Task -> Return only the stretch of the material below that begins with the line containing "at AR 6D..7D." and ends with the line containing "3. Shapes agree.", exactly; both of those lines belong to it.

*** Opening Records for this task ***

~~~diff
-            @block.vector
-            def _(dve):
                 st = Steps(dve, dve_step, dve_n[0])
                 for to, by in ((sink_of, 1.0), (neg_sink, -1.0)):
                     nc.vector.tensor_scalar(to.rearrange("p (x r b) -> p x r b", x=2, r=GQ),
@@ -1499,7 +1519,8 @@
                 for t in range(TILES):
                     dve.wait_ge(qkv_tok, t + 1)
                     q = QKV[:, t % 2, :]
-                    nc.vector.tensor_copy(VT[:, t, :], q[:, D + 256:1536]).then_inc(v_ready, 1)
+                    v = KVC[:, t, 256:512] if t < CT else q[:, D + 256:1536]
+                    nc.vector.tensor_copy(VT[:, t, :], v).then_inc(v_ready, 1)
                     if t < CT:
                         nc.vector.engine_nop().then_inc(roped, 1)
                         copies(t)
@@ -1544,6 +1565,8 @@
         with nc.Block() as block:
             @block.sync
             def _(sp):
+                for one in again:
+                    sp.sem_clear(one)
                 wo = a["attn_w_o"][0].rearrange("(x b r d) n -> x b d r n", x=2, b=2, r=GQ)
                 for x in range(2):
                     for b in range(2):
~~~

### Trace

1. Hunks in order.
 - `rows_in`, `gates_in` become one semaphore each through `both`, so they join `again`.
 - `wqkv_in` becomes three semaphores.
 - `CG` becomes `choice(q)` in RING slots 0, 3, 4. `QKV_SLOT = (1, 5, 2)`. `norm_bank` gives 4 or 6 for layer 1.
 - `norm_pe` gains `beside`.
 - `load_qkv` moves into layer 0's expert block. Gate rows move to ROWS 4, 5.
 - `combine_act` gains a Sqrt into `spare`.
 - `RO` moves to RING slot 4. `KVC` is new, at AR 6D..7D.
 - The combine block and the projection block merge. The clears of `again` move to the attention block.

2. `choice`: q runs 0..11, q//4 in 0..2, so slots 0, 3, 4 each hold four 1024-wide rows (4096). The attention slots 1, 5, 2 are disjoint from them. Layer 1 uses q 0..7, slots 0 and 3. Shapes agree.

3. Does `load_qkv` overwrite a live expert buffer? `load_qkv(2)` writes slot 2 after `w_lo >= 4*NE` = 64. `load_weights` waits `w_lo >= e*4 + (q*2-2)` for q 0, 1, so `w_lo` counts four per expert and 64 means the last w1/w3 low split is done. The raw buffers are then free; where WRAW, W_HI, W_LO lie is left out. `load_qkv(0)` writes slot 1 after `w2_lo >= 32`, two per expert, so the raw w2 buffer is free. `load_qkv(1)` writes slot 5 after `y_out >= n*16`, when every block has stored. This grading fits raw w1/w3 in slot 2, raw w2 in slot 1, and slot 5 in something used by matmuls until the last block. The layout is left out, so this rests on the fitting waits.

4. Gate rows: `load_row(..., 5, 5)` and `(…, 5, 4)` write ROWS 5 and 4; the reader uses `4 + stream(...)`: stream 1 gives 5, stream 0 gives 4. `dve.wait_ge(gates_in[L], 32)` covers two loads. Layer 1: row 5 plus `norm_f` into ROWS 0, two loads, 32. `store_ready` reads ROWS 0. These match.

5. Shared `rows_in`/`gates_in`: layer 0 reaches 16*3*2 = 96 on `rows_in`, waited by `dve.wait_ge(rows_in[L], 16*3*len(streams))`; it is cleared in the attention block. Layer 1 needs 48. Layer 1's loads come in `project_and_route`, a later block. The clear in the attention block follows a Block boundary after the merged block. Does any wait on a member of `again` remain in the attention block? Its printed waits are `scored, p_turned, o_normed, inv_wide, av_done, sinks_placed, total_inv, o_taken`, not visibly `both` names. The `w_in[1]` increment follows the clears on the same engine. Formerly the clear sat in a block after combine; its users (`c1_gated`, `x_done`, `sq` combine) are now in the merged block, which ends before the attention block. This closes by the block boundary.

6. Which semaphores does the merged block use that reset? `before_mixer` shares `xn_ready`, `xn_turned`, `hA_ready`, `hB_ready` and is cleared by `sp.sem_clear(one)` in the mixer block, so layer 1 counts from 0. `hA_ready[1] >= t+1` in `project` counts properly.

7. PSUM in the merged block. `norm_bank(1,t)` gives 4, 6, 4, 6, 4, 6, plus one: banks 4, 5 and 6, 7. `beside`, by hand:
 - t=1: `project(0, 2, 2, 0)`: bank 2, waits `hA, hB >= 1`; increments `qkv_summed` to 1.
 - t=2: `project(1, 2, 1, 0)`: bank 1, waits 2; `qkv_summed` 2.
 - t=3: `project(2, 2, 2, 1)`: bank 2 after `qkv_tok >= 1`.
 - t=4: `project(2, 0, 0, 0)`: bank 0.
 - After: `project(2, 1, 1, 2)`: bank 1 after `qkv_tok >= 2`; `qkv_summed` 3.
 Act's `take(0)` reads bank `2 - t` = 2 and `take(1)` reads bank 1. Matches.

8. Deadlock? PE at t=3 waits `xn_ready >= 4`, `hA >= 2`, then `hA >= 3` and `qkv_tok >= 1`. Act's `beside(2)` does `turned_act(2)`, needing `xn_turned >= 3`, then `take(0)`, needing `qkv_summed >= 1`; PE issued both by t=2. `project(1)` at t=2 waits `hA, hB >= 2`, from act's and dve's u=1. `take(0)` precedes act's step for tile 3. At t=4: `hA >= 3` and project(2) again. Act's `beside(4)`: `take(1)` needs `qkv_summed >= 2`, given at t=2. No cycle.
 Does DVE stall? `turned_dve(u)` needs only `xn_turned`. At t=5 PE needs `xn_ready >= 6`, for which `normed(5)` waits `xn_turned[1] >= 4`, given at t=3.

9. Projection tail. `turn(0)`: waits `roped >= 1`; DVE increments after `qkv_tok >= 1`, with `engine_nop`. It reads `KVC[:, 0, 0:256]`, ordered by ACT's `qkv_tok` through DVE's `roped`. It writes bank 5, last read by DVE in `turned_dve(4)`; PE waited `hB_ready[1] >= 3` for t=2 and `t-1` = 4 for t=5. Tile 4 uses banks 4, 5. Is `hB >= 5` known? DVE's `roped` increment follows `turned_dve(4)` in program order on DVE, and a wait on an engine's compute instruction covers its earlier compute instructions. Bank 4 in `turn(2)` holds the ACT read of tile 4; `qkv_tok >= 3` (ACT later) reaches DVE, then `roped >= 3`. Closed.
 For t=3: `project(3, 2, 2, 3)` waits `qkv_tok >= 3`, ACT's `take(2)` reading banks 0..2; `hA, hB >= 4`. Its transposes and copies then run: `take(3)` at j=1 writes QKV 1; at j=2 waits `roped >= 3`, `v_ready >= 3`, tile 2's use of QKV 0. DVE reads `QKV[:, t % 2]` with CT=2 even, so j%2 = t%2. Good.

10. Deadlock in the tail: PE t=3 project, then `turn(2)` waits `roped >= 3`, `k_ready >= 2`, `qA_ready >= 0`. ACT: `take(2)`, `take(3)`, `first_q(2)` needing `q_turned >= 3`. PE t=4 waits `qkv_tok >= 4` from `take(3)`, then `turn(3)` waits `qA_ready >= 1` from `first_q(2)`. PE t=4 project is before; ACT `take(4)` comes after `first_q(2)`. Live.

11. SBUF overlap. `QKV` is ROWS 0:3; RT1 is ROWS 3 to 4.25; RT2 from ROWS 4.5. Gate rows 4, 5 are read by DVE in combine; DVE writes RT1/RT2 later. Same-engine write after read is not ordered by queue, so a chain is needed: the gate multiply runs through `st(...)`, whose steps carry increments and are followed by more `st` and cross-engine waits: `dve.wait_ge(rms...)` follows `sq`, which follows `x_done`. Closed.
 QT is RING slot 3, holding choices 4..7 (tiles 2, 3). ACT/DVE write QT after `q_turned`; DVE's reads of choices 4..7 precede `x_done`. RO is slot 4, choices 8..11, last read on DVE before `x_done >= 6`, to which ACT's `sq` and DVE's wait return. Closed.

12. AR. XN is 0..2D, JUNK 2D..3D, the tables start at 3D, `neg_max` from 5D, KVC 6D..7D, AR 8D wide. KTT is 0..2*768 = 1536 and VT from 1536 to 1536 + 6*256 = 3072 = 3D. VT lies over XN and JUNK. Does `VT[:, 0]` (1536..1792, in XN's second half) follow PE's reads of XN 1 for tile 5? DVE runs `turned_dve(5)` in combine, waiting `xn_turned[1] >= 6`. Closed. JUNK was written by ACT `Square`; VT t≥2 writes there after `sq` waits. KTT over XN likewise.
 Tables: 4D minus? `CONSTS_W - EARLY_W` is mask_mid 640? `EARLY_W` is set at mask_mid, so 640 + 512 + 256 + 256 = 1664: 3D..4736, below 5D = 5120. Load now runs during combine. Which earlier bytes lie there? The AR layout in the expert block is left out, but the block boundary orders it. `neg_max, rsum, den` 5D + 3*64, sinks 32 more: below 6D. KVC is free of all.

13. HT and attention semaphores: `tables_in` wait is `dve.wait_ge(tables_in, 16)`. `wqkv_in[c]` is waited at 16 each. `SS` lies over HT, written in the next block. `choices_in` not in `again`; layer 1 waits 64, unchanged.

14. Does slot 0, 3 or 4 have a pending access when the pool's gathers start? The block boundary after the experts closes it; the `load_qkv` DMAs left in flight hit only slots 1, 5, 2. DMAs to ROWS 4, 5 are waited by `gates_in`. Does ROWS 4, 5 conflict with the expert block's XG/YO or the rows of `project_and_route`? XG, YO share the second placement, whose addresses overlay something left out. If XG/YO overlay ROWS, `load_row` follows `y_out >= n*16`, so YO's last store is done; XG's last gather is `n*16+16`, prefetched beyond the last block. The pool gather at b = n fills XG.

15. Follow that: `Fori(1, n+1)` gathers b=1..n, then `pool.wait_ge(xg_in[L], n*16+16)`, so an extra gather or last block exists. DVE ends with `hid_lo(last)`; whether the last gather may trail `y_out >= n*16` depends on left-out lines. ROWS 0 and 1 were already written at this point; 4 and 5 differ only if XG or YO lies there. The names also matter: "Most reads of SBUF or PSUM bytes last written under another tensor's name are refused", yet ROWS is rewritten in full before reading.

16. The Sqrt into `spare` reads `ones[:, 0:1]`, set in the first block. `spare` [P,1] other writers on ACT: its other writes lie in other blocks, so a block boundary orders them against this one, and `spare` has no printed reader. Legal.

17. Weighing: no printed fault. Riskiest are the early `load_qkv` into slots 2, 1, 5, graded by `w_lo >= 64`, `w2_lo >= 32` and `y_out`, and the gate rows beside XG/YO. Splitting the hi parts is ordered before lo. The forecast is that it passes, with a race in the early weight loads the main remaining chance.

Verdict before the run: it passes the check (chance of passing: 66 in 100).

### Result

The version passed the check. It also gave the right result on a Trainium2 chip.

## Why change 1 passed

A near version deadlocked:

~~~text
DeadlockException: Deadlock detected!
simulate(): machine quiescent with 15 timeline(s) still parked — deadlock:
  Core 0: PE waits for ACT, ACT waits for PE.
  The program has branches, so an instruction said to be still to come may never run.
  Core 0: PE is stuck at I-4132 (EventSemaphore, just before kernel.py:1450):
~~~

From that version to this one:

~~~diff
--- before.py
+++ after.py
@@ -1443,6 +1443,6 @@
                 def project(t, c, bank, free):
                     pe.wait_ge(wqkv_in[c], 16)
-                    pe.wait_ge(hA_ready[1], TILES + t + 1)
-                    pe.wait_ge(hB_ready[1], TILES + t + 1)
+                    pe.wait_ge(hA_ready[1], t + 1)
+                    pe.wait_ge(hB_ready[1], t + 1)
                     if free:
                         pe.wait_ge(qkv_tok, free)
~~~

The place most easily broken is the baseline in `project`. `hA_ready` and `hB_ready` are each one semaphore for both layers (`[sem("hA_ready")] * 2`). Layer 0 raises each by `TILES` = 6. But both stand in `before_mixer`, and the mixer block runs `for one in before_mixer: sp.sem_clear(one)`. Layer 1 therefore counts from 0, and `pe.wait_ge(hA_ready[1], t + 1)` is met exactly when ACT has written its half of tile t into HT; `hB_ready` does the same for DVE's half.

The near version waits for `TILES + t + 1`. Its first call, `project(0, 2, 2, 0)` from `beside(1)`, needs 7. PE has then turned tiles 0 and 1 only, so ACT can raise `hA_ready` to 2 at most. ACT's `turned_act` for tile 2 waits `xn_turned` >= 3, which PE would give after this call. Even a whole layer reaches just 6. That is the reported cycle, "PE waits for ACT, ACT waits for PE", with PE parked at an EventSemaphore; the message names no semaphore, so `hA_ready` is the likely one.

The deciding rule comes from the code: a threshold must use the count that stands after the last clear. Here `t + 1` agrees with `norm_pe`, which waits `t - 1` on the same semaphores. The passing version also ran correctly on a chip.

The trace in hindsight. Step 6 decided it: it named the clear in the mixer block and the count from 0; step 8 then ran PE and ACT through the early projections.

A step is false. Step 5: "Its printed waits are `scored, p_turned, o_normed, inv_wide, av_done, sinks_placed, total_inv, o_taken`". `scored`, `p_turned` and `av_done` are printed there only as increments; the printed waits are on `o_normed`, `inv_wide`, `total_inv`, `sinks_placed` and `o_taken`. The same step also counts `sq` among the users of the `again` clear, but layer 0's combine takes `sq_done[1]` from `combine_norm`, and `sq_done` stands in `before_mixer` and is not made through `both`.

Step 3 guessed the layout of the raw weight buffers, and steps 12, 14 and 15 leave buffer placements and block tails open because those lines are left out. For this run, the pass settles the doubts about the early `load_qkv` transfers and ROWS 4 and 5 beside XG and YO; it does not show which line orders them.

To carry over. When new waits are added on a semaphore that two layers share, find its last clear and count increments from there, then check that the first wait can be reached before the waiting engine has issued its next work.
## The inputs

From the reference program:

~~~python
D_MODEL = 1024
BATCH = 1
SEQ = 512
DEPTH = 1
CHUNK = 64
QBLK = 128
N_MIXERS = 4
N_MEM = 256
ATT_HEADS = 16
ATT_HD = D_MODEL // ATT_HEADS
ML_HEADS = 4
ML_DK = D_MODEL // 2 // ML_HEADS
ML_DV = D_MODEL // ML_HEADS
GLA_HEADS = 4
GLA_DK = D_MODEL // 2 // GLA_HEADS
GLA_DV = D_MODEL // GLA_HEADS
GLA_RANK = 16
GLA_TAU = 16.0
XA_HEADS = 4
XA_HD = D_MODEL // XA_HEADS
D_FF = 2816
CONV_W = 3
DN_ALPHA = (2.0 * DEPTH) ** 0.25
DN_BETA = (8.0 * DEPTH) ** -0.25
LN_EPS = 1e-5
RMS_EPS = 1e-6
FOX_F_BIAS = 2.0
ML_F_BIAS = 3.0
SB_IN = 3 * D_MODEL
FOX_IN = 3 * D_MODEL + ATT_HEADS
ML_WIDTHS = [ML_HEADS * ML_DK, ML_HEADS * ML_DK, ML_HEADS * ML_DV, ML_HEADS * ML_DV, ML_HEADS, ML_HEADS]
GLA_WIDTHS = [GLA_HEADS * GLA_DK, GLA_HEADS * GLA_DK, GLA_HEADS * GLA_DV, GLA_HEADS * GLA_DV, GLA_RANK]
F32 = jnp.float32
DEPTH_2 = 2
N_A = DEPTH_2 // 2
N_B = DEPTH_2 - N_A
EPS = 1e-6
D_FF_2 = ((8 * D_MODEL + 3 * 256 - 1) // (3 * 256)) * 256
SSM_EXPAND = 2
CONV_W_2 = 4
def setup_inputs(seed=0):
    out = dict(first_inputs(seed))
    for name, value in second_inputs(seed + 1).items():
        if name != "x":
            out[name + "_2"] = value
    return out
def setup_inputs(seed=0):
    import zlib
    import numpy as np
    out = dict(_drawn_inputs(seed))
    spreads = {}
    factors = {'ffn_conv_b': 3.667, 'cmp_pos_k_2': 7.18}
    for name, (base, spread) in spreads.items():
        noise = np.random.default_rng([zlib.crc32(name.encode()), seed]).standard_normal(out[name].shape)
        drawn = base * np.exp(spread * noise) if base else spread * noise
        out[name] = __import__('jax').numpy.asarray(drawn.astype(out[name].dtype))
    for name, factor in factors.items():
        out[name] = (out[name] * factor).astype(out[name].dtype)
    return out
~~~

*** Closing Records for this task ***

Your response ->
 - `RO` moves to RING slot 4. `KVC` is new, at AR 6D..7D.
 - The combine block and the projection block merge. The clears of `again` move to the attention block.

2. `choice`: q runs 0..11, q//4 in 0..2, so slots 0, 3, 4 each hold four 1024-wide rows (4096). The attention slots 1, 5, 2 are disjoint from them. Layer 1 uses q 0..7, slots 0 and 3. Shapes agree.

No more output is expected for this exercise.